Two lines below mark the span: the one containing "What stays open" and the one containing "of the hardware.**". Set down both, plus every line between, exactly as they stand, and nothing else.

Data for processing:
* * * * *

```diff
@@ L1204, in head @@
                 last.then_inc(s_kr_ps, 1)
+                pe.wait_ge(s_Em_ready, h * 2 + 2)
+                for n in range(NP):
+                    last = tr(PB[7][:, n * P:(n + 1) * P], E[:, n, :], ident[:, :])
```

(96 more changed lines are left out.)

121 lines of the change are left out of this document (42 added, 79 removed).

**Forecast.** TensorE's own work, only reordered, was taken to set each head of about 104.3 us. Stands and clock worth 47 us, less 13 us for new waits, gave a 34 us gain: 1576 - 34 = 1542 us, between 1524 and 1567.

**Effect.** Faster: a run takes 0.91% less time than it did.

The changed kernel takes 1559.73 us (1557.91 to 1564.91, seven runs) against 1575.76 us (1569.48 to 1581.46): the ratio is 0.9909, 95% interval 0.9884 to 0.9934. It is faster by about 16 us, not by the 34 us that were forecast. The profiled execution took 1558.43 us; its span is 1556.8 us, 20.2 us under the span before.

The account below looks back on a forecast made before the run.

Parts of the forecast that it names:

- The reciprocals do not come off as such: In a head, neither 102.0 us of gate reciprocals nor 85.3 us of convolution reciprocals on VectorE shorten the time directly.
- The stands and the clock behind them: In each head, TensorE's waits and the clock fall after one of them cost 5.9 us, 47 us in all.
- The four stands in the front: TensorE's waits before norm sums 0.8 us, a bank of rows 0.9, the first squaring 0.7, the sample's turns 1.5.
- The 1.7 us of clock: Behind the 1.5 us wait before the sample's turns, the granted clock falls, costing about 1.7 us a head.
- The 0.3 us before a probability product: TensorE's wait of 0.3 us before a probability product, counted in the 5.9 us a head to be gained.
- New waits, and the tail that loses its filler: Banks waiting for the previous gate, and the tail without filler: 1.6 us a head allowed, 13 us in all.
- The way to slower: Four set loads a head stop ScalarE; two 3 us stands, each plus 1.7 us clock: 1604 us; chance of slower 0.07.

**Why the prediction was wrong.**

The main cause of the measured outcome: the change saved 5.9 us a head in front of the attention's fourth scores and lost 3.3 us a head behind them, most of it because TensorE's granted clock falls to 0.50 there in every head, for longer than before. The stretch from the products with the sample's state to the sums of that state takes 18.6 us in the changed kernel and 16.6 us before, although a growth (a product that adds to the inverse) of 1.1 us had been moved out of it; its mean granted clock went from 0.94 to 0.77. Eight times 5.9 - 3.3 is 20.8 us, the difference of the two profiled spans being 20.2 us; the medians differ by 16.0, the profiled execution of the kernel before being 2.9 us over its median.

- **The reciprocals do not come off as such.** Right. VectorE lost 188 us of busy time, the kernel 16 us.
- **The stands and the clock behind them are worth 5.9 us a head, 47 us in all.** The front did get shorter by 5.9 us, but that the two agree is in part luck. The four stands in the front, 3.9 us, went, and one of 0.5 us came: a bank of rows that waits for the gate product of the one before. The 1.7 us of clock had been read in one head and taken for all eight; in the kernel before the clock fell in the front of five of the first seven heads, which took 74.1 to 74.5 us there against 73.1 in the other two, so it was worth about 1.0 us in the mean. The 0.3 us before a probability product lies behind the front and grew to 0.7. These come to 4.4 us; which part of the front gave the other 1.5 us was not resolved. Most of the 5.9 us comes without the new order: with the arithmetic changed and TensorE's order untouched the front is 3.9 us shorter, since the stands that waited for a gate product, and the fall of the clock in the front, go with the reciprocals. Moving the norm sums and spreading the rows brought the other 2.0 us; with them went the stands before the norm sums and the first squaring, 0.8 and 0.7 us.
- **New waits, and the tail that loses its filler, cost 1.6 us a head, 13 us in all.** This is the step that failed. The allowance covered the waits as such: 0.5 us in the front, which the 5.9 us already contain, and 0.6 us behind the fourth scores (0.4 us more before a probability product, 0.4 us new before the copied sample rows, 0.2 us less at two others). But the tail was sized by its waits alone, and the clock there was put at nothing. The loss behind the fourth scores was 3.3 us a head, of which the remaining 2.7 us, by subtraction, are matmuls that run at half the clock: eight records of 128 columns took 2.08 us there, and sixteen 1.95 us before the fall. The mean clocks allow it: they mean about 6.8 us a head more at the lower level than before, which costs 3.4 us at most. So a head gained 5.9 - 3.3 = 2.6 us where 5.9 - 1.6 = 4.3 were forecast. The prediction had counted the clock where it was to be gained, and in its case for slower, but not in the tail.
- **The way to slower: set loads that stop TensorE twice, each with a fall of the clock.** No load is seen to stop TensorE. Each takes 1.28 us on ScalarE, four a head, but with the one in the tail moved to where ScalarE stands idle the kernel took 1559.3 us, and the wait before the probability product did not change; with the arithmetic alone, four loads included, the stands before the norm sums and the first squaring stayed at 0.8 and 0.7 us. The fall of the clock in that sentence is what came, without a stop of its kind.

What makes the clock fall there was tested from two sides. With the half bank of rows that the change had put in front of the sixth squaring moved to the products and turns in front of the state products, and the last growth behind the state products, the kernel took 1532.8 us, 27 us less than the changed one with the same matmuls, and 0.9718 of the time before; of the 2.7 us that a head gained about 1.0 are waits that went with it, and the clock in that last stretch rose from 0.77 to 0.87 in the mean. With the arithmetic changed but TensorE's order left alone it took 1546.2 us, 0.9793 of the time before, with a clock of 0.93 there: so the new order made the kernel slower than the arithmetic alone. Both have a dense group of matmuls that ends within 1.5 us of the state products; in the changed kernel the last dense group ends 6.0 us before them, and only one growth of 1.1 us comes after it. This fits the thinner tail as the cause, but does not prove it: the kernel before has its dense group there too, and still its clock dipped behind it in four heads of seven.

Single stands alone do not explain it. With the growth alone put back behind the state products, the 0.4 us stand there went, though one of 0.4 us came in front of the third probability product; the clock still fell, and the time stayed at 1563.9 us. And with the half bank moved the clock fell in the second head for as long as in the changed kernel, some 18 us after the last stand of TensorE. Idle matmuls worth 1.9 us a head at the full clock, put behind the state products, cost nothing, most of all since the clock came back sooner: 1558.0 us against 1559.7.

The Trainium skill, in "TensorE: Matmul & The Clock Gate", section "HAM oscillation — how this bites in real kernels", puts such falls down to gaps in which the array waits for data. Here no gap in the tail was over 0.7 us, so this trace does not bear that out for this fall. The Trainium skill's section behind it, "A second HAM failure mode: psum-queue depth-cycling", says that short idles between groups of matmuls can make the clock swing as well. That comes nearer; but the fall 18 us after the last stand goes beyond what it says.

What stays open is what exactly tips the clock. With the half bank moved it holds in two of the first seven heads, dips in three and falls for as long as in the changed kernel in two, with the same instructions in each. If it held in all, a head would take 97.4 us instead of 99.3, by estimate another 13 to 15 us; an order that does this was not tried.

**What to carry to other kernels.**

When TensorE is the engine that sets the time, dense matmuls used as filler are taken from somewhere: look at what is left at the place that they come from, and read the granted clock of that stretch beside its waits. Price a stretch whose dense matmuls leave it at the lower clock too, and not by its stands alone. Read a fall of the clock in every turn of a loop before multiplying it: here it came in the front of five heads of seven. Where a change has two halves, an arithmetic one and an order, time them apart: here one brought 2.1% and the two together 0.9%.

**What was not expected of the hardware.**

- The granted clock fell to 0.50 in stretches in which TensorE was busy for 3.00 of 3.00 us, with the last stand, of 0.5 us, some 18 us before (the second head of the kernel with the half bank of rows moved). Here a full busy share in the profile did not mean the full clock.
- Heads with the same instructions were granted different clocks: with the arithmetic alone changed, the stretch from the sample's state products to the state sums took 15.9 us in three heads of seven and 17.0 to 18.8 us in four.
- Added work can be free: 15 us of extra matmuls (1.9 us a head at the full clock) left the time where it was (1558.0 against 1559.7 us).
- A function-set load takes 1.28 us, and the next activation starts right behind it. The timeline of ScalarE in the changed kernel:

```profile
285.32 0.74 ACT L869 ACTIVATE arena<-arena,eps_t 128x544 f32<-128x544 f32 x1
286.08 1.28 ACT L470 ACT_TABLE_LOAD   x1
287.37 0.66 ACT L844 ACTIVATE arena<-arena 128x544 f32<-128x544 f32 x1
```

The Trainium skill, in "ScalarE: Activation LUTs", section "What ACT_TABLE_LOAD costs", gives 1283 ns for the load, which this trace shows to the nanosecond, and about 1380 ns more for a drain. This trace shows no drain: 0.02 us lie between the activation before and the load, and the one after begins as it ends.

* * * * *

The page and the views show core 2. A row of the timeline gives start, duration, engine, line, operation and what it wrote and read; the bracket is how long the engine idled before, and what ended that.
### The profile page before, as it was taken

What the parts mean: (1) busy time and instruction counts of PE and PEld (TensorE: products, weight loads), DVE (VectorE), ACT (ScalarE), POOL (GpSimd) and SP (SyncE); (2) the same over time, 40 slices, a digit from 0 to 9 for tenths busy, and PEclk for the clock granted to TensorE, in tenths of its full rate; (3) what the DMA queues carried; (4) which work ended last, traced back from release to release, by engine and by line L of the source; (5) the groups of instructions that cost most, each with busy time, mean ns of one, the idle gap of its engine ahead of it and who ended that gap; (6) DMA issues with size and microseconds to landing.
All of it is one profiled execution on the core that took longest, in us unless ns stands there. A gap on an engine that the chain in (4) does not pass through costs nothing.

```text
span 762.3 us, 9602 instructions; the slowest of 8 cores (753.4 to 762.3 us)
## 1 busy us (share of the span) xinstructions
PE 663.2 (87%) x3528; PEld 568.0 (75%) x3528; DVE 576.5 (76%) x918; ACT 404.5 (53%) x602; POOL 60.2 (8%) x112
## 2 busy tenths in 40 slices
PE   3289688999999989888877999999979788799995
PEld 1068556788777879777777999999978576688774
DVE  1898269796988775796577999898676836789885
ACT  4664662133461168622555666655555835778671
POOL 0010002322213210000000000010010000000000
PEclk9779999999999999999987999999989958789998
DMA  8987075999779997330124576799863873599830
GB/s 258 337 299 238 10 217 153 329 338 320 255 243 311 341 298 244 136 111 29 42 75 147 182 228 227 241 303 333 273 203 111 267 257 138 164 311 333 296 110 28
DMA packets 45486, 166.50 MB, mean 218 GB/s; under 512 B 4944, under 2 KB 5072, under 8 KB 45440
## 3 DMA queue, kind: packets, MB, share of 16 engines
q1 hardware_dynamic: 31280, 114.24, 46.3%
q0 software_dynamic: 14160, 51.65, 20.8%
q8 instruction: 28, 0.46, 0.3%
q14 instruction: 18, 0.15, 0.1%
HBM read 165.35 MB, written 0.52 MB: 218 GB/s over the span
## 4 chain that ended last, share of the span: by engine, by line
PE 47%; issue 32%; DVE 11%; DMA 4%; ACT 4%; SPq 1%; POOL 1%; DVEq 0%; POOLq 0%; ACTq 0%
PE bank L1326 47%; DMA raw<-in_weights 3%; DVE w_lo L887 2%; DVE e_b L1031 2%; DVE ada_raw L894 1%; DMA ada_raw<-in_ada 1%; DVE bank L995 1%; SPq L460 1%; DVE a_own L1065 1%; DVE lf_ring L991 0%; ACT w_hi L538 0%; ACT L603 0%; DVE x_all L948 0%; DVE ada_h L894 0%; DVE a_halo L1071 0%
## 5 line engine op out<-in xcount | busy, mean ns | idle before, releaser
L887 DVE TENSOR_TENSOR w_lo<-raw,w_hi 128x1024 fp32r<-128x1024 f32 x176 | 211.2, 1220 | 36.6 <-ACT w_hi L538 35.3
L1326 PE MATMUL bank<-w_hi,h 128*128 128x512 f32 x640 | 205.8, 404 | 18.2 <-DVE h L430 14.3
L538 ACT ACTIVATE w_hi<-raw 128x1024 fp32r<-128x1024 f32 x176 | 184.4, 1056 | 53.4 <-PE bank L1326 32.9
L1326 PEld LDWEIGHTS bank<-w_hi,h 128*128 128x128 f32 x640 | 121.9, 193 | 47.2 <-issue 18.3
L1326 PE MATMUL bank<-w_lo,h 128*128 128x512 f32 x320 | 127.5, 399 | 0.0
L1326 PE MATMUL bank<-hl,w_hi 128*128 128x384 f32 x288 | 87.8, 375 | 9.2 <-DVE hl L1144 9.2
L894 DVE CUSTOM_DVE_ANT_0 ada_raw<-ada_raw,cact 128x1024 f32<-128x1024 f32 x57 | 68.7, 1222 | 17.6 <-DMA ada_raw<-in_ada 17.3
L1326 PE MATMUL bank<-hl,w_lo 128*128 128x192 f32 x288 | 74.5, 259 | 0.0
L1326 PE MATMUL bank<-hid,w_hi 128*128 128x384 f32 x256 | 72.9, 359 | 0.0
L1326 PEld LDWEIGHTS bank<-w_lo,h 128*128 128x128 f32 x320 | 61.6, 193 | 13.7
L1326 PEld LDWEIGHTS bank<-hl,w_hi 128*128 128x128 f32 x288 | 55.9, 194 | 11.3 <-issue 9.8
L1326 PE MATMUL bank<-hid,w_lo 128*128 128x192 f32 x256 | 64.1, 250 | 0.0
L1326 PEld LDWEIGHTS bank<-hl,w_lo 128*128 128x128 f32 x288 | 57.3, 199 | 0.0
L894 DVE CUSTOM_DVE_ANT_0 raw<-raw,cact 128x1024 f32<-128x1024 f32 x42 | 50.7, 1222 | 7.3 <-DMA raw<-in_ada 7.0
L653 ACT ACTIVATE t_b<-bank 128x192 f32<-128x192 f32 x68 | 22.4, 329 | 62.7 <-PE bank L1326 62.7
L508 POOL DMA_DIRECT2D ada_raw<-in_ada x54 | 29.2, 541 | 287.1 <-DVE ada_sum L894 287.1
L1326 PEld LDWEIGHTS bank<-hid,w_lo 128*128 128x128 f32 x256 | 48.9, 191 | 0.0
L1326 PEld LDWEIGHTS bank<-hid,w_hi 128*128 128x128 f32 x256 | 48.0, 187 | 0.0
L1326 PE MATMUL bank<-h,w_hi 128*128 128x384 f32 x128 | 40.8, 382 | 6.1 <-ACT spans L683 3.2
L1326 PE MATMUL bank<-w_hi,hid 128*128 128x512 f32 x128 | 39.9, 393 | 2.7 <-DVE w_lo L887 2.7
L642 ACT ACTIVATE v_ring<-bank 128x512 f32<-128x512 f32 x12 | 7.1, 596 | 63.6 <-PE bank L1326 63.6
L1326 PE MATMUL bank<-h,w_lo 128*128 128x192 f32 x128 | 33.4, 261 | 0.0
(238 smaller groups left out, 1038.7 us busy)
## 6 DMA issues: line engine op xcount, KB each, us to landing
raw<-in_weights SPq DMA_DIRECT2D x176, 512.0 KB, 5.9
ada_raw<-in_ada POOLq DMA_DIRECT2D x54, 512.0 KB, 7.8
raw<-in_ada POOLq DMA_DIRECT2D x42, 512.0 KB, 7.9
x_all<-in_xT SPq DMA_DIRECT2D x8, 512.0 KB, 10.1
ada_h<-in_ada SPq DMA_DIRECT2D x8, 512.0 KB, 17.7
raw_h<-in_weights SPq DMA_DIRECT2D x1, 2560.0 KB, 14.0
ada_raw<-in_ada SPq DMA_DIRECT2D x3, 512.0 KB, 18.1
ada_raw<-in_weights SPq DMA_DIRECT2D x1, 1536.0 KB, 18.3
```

* * * * *

Solution below:
What stays open is what exactly tips the clock. With the half bank moved it holds in two of the first seven heads, dips in three and falls for as long as in the changed kernel in two, with the same instructions in each. If it held in all, a head would take 97.4 us instead of 99.3, by estimate another 13 to 15 us; an order that does this was not tried.

**What to carry to other kernels.**

When TensorE is the engine that sets the time, dense matmuls used as filler are taken from somewhere: look at what is left at the place that they come from, and read the granted clock of that stretch beside its waits. Price a stretch whose dense matmuls leave it at the lower clock too, and not by its stands alone. Read a fall of the clock in every turn of a loop before multiplying it: here it came in the front of five heads of seven. Where a change has two halves, an arithmetic one and an order, time them apart: here one brought 2.1% and the two together 0.9%.

**What was not expected of the hardware.**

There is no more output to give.